● **BRIEF**
Given the records below, pull every line with the word "landing" into the answer.

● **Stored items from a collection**

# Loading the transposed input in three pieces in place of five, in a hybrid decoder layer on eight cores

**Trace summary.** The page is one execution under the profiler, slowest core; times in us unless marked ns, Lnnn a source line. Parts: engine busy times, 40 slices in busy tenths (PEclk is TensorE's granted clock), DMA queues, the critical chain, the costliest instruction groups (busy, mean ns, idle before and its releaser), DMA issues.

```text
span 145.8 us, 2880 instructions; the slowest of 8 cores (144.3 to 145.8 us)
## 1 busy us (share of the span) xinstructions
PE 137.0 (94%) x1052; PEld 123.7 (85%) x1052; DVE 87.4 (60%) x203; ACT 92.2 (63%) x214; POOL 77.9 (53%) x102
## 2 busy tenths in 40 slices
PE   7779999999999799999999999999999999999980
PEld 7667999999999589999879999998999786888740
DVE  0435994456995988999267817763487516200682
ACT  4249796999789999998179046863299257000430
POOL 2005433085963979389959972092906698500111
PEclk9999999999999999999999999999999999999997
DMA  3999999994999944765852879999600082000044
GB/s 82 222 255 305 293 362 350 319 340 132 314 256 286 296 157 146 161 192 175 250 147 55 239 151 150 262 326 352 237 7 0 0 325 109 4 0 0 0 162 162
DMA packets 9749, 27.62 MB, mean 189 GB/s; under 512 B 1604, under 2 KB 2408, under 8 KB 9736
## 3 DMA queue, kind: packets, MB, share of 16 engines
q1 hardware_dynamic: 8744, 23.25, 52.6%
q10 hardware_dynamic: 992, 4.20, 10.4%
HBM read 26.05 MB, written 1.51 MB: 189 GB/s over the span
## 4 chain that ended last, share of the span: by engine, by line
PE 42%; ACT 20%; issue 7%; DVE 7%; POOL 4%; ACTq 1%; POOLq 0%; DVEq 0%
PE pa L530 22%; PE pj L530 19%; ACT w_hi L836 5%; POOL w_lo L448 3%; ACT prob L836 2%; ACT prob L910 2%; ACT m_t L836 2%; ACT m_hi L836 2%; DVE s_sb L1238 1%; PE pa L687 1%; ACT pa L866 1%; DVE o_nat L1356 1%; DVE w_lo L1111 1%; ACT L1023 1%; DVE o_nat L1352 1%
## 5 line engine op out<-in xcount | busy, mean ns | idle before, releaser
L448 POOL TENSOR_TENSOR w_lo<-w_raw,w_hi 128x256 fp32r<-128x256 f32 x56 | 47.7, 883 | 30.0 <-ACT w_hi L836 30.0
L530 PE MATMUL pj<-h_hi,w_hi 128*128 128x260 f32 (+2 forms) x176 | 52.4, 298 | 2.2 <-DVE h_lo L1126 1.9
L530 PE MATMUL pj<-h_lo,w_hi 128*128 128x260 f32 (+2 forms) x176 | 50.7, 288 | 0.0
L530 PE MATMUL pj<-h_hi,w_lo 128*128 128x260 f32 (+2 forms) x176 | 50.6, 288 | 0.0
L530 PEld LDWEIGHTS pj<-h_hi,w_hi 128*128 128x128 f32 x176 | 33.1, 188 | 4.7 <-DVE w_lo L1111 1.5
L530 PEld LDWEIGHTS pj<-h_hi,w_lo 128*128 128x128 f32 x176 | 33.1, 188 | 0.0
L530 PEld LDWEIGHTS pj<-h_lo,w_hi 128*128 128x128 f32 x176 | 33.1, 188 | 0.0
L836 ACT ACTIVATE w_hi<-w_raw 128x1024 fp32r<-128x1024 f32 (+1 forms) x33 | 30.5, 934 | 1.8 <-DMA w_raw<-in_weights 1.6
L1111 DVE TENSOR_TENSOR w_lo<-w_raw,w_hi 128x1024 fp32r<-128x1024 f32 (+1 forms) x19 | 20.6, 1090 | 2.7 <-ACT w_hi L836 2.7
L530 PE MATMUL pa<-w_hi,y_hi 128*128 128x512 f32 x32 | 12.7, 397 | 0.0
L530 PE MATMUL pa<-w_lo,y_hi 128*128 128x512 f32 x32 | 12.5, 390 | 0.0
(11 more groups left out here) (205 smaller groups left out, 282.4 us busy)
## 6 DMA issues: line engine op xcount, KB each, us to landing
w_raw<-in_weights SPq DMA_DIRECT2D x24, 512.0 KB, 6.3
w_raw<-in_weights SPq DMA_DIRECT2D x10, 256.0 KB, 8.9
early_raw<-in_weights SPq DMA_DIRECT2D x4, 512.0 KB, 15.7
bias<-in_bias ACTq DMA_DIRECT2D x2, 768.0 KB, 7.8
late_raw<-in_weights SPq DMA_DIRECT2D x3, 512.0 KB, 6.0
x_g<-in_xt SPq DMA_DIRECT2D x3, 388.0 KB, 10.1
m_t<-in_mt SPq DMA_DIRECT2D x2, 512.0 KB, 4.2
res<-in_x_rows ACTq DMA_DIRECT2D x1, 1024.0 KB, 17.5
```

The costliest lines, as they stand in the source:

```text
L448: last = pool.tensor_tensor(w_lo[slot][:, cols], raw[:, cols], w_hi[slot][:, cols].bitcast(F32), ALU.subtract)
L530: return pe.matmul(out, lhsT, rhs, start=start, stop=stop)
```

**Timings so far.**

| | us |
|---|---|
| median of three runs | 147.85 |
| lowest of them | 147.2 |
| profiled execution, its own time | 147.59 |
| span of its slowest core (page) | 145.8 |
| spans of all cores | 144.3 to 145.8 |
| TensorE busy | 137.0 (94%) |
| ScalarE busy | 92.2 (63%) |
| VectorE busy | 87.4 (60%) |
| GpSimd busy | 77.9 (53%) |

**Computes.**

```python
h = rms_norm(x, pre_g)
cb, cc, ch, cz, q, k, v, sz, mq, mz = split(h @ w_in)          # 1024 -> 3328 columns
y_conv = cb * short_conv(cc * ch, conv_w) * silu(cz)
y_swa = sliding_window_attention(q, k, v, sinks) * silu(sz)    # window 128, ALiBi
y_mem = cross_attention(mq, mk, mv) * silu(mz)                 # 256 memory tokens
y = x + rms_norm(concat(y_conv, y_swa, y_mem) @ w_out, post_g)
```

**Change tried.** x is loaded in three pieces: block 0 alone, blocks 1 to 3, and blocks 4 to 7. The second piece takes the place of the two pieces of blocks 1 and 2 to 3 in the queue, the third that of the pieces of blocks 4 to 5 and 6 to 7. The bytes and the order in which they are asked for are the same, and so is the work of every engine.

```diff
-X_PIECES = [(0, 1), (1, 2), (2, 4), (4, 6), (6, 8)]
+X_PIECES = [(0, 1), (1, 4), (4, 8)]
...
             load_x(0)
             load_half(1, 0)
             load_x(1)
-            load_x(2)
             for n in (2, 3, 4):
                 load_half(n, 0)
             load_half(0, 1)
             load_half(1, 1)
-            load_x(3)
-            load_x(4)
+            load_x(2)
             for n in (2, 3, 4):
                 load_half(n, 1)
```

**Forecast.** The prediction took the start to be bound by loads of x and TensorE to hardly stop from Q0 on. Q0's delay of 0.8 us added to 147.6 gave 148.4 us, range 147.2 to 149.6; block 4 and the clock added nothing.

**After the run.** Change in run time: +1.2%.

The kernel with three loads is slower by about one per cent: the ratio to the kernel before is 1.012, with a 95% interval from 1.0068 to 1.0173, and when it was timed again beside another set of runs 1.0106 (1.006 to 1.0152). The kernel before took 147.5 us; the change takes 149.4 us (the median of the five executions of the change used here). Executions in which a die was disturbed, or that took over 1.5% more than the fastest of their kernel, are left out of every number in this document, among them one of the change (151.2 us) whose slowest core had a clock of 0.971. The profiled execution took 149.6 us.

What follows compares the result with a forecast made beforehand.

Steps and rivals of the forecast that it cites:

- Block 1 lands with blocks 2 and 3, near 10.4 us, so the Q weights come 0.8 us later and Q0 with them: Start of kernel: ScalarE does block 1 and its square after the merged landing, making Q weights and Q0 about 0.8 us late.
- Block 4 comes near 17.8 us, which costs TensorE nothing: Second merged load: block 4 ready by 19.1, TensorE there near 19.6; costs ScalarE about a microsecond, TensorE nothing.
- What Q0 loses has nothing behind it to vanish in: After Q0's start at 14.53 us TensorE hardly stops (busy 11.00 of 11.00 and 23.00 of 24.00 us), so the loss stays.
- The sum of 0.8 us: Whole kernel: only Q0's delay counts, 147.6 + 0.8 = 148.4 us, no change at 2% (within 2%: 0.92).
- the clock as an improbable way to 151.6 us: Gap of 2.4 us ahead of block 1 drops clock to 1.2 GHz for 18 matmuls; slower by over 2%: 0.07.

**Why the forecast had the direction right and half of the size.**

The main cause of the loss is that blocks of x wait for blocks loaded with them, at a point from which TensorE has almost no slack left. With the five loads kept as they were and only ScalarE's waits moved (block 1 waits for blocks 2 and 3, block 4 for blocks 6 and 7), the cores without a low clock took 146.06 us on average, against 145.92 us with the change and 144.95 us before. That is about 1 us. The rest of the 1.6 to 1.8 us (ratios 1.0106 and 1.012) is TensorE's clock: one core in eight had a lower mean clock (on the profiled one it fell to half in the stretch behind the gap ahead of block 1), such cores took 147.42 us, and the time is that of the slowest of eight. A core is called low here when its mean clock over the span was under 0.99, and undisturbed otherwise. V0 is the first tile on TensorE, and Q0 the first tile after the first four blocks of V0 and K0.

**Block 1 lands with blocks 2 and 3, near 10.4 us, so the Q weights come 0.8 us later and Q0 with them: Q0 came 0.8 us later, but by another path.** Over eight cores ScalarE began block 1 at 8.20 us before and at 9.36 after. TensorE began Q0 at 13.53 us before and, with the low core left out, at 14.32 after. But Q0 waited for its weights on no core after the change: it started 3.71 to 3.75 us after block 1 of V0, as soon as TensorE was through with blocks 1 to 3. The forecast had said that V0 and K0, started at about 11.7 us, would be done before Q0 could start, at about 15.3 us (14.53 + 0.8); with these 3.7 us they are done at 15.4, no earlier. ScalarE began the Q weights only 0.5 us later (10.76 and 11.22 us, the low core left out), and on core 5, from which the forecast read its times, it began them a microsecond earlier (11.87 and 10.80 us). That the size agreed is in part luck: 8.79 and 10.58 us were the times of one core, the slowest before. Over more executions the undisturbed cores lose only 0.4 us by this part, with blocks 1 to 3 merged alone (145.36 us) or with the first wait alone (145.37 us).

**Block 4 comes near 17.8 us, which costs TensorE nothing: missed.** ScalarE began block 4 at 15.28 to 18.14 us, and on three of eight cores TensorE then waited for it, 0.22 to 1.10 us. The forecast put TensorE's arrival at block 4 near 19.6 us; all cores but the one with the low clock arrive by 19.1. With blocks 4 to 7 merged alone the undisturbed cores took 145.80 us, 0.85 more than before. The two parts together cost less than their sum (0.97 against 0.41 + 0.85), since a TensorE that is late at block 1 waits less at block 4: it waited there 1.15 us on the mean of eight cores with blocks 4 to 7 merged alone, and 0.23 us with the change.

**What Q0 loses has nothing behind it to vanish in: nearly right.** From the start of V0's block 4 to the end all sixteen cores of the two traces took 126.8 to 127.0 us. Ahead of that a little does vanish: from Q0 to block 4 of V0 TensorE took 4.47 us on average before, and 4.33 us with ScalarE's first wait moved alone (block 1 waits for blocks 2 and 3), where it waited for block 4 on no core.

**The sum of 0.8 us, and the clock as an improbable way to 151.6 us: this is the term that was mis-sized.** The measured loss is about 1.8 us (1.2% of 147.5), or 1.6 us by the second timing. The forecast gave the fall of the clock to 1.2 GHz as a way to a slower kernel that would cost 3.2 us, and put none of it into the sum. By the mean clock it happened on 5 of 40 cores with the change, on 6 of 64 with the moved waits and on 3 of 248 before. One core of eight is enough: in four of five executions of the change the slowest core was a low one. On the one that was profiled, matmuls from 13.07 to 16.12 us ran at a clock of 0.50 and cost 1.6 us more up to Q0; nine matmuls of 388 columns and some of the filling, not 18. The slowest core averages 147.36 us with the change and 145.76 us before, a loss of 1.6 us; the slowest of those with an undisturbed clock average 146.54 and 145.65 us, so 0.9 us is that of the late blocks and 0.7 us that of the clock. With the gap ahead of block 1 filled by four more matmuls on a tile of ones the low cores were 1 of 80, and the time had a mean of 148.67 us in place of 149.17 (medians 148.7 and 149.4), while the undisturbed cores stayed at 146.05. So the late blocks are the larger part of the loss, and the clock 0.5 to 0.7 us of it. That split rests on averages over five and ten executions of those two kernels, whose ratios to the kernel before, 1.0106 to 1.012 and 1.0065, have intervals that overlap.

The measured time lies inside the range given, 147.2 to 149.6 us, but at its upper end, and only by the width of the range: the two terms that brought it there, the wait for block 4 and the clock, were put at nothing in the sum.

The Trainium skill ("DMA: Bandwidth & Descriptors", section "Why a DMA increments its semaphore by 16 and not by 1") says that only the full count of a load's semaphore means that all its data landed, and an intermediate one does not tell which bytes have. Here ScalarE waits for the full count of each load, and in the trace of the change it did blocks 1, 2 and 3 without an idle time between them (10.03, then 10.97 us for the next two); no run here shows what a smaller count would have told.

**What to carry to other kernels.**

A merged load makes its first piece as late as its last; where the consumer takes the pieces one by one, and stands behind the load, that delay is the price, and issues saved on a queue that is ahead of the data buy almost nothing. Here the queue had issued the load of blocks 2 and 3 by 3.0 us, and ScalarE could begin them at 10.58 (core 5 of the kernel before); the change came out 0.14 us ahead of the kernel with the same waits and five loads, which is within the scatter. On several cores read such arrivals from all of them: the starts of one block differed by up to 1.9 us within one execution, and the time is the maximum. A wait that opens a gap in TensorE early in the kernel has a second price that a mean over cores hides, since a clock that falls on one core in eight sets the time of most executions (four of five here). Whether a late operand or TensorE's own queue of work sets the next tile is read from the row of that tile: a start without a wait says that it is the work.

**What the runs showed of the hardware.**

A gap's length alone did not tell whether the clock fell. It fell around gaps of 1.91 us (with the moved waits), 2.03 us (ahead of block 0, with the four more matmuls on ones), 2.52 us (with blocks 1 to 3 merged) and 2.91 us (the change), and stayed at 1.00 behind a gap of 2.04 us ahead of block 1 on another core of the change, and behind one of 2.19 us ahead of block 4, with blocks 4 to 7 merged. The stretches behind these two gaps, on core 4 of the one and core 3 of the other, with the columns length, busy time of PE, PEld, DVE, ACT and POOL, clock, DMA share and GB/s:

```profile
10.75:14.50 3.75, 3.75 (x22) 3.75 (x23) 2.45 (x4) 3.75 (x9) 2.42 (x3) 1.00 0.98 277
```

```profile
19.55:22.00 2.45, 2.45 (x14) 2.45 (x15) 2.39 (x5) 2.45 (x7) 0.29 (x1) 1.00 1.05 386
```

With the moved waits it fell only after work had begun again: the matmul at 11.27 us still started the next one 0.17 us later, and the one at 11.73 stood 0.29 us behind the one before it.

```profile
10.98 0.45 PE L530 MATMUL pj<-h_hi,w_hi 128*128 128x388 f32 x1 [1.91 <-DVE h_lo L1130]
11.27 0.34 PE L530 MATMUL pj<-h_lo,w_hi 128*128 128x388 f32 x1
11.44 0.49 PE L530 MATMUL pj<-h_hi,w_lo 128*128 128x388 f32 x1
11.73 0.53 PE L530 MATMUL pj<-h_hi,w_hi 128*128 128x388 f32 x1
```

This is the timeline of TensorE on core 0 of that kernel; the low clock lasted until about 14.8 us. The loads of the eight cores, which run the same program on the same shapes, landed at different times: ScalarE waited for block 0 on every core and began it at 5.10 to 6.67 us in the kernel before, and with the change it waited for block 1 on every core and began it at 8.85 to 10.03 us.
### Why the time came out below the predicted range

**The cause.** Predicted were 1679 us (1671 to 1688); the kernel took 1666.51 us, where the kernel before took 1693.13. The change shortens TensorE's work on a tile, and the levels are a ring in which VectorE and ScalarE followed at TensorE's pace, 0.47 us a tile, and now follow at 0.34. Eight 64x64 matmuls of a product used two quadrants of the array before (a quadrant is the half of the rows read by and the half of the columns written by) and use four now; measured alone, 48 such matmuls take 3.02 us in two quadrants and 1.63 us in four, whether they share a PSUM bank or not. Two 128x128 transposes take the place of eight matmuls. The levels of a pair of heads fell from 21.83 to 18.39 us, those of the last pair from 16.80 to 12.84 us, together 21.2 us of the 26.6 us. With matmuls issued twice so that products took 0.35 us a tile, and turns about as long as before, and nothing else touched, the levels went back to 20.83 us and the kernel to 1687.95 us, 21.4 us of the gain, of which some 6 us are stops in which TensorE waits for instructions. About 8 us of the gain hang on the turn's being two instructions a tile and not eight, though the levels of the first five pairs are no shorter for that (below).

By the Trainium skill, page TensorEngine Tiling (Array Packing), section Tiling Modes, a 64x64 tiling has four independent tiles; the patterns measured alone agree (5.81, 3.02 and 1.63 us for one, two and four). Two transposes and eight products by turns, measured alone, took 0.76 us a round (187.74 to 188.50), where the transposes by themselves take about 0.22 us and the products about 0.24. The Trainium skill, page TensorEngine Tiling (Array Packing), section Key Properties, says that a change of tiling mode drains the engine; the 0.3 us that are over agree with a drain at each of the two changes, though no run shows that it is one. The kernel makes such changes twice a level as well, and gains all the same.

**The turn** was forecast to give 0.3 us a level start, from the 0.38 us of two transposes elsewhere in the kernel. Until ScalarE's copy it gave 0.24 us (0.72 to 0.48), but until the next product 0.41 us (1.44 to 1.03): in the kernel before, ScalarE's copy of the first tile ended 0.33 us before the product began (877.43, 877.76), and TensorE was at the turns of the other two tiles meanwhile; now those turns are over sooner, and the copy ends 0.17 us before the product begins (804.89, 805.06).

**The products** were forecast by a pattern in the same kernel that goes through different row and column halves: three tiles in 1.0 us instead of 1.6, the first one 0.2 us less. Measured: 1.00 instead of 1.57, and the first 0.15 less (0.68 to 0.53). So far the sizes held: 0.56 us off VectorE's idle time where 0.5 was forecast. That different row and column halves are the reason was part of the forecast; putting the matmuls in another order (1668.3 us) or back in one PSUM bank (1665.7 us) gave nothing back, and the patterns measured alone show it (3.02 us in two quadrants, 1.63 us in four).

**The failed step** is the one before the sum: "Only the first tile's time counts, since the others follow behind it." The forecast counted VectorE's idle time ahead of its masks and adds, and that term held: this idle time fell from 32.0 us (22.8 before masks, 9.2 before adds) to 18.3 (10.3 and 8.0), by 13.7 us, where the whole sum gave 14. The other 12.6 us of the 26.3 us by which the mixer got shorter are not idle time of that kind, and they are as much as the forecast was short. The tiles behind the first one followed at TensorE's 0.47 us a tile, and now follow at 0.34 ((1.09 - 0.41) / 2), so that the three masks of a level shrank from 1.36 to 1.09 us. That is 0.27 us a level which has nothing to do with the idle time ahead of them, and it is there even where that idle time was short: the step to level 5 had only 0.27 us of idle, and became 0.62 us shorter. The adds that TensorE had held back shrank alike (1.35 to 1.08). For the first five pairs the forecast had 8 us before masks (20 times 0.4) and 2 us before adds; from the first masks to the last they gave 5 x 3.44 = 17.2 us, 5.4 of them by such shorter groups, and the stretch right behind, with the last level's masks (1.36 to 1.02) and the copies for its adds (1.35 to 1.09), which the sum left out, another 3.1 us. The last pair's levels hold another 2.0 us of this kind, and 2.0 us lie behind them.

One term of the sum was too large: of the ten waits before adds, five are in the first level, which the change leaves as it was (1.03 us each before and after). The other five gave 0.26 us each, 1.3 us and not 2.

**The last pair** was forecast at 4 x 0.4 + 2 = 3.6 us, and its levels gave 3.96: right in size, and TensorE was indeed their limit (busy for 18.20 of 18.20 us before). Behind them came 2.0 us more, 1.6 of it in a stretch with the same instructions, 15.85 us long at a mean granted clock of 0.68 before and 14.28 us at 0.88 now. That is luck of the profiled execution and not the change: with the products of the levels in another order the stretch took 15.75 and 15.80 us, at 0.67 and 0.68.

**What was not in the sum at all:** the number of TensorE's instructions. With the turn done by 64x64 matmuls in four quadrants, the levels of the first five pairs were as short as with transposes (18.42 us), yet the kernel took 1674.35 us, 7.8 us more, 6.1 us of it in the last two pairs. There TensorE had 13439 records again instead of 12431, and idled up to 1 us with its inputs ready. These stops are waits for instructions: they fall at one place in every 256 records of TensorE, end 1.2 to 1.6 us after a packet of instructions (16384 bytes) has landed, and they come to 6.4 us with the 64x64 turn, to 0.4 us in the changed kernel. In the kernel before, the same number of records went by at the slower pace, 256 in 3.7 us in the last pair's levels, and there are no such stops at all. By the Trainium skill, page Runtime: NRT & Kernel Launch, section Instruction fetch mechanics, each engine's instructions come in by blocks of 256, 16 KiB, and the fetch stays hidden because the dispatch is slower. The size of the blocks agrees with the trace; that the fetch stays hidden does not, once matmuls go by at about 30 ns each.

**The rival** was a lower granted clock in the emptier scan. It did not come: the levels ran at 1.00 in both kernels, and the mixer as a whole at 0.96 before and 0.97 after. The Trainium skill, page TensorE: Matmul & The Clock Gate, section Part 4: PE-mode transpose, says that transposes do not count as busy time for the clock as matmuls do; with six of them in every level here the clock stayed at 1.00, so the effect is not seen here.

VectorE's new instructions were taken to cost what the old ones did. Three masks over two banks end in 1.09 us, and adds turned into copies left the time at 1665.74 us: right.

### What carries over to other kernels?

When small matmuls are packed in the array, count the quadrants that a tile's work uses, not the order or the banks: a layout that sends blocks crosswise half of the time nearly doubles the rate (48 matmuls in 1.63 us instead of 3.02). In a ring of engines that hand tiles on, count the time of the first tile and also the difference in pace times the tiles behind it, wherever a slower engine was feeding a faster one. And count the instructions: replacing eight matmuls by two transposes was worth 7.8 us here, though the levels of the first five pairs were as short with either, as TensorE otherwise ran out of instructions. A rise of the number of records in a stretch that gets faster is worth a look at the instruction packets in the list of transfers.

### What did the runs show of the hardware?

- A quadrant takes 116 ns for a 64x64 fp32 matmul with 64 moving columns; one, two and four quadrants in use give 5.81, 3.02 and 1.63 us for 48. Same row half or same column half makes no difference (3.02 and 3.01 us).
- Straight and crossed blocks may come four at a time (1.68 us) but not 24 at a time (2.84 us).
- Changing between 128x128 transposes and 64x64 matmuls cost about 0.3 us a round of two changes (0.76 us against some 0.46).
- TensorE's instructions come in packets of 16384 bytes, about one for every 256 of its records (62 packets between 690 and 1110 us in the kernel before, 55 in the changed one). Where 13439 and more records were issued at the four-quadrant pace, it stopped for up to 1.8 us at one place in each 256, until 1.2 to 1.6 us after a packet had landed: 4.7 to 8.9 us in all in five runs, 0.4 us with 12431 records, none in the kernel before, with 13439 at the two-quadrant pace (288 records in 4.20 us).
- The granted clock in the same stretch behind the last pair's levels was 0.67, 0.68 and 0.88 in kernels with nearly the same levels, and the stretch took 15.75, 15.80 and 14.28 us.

● **TASK RESULT**
## 6 DMA issues: line engine op xcount, KB each, us to landing
- Block 1 lands with blocks 2 and 3, near 10.4 us, so the Q weights come 0.8 us later and Q0 with them: Start of kernel: ScalarE does block 1 and its square after the merged landing, making Q weights and Q0 about 0.8 us late.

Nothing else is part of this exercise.